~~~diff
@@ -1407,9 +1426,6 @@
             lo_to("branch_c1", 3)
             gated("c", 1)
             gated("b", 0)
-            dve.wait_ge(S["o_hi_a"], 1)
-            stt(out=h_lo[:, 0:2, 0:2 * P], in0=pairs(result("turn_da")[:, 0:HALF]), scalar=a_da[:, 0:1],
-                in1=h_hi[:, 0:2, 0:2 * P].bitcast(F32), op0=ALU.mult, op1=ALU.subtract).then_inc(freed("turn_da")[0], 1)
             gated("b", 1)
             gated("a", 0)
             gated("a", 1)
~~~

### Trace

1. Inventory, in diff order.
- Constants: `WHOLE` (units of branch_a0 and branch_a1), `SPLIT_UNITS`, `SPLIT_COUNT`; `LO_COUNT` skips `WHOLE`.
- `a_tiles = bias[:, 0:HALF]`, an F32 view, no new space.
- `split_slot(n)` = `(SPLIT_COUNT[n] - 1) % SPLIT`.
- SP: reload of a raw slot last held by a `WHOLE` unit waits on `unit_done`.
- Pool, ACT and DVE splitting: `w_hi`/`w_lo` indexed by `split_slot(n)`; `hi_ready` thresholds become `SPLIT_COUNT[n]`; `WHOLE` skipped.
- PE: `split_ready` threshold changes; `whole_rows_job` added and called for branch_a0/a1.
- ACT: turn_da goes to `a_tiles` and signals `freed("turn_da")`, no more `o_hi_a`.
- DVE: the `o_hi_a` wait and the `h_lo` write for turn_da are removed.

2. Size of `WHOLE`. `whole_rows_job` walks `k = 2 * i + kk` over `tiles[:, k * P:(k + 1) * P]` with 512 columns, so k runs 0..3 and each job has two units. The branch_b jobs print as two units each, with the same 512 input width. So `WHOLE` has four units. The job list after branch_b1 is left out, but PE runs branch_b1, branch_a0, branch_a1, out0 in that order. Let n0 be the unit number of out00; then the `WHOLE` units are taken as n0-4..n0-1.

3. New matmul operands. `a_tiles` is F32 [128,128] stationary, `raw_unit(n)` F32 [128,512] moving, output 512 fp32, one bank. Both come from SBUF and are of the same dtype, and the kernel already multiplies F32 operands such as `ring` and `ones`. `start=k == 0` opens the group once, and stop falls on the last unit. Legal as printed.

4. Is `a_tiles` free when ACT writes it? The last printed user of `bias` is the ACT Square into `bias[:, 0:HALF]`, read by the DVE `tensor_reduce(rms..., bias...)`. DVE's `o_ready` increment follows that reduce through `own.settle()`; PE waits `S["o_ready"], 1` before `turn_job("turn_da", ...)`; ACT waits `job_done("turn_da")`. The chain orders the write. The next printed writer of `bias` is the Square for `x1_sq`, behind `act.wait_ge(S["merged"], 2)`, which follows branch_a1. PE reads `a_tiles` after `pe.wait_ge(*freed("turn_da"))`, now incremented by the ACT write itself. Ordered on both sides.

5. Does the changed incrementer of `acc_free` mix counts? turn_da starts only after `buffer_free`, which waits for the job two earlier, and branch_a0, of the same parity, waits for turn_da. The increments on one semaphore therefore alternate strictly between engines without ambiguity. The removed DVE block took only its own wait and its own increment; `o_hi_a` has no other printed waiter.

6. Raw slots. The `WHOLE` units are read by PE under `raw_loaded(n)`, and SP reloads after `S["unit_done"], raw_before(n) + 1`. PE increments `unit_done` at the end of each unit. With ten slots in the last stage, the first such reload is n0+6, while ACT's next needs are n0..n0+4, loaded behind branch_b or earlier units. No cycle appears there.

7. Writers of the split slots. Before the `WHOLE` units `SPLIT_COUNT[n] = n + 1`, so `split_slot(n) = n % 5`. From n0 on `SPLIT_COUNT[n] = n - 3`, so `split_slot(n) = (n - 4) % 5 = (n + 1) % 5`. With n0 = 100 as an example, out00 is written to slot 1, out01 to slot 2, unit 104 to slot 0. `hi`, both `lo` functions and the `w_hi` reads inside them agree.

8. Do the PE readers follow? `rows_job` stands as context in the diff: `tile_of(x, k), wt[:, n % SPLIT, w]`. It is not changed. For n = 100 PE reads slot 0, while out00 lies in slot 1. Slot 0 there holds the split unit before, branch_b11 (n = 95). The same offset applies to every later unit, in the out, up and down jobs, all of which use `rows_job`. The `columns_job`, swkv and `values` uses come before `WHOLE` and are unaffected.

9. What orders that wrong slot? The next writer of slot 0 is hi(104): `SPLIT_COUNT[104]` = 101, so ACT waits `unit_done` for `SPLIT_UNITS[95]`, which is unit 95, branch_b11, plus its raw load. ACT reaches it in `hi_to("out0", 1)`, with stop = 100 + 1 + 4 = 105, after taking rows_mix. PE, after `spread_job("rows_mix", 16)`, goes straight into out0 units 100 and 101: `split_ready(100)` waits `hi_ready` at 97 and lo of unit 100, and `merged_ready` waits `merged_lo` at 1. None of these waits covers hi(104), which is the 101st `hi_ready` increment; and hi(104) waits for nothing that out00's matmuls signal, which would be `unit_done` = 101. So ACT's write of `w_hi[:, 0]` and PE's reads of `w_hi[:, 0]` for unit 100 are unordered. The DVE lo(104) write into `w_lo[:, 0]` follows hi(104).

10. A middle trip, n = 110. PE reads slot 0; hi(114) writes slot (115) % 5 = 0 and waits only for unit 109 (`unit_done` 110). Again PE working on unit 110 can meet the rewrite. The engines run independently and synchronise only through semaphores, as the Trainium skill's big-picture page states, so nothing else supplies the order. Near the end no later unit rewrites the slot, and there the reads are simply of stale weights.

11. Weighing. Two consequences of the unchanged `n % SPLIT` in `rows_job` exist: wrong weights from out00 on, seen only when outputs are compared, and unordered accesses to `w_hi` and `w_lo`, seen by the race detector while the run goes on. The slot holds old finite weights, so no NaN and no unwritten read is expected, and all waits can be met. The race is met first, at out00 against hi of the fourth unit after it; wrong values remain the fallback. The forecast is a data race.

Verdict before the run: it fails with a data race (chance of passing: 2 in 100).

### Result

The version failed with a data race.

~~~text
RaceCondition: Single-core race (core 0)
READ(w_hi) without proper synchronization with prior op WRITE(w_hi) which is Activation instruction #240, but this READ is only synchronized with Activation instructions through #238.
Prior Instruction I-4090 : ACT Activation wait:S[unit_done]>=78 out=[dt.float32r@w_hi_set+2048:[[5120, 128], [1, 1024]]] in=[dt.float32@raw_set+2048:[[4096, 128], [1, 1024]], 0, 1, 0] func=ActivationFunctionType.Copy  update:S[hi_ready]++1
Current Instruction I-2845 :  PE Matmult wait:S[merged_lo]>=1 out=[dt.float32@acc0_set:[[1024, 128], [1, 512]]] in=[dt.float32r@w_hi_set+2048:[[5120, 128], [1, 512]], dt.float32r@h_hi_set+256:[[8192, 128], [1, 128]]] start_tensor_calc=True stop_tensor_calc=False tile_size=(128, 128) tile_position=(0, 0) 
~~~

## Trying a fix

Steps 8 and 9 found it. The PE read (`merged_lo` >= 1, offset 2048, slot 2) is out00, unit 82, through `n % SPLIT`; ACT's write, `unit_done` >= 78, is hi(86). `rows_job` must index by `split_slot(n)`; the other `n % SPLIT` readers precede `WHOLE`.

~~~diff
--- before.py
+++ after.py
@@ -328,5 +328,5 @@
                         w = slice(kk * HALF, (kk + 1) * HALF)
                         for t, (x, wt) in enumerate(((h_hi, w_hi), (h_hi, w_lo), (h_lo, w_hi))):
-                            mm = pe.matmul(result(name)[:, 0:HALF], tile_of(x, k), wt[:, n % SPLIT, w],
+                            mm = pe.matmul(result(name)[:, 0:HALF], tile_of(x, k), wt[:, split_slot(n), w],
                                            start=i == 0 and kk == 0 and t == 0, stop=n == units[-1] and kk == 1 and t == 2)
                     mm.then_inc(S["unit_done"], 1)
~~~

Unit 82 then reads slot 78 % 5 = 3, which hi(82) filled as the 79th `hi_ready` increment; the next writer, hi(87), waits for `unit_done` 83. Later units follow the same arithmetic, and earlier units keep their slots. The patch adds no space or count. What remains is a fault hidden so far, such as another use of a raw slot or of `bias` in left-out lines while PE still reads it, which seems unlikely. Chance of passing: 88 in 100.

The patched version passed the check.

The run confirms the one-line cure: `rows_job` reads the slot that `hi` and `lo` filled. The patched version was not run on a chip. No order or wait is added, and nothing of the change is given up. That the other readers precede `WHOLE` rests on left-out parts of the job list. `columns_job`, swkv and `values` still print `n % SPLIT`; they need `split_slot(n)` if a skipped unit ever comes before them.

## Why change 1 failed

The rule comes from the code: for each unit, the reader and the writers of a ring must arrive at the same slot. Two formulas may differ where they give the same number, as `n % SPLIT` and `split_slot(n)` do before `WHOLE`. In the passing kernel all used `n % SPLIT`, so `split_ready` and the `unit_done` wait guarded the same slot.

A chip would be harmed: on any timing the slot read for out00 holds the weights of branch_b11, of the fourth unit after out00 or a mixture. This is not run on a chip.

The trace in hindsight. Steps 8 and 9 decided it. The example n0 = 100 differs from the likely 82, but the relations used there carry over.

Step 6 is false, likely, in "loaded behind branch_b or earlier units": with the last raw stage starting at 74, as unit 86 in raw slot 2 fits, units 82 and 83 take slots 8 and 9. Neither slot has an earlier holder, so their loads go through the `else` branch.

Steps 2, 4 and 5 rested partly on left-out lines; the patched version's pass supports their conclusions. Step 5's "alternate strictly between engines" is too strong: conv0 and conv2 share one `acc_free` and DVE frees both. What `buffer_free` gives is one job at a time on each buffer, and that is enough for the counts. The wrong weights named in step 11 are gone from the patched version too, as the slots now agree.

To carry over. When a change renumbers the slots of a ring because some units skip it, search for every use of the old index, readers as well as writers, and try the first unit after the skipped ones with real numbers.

## YOUR TASK
Above are the entries. Output exactly the lines beginning with the line that has "10. A middle" and ending with the line that has "Current Instruction I-2845".

## RESULT OF THE EXERCISE
10. A middle trip, n = 110. PE reads slot 0; hi(114) writes slot (115) % 5 = 0 and waits only for unit 109 (`unit_done` 110). Again PE working on unit 110 can meet the rewrite. The engines run independently and synchronise only through semaphores, as the Trainium skill's big-picture page states, so nothing else supplies the order. Near the end no later unit rewrites the slot, and there the reads are simply of stale weights.

11. Weighing. Two consequences of the unchanged `n % SPLIT` in `rows_job` exist: wrong weights from out00 on, seen only when outputs are compared, and unordered accesses to `w_hi` and `w_lo`, seen by the race detector while the run goes on. The slot holds old finite weights, so no NaN and no unwritten read is expected, and all waits can be met. The race is met first, at out00 against hi of the fourth unit after it; wrong values remain the fallback. The forecast is a data race.

Verdict before the run: it fails with a data race (chance of passing: 2 in 100).

### Result

The version failed with a data race.

~~~text
RaceCondition: Single-core race (core 0)
READ(w_hi) without proper synchronization with prior op WRITE(w_hi) which is Activation instruction #240, but this READ is only synchronized with Activation instructions through #238.
Prior Instruction I-4090 : ACT Activation wait:S[unit_done]>=78 out=[dt.float32r@w_hi_set+2048:[[5120, 128], [1, 1024]]] in=[dt.float32@raw_set+2048:[[4096, 128], [1, 1024]], 0, 1, 0] func=ActivationFunctionType.Copy  update:S[hi_ready]++1
Current Instruction I-2845 :  PE Matmult wait:S[merged_lo]>=1 out=[dt.float32@acc0_set:[[1024, 128], [1, 512]]] in=[dt.float32r@w_hi_set+2048:[[5120, 128], [1, 512]], dt.float32r@h_hi_set+256:[[8192, 128], [1, 128]]] start_tensor_calc=True stop_tensor_calc=False tile_size=(128, 128) tile_position=(0, 0) 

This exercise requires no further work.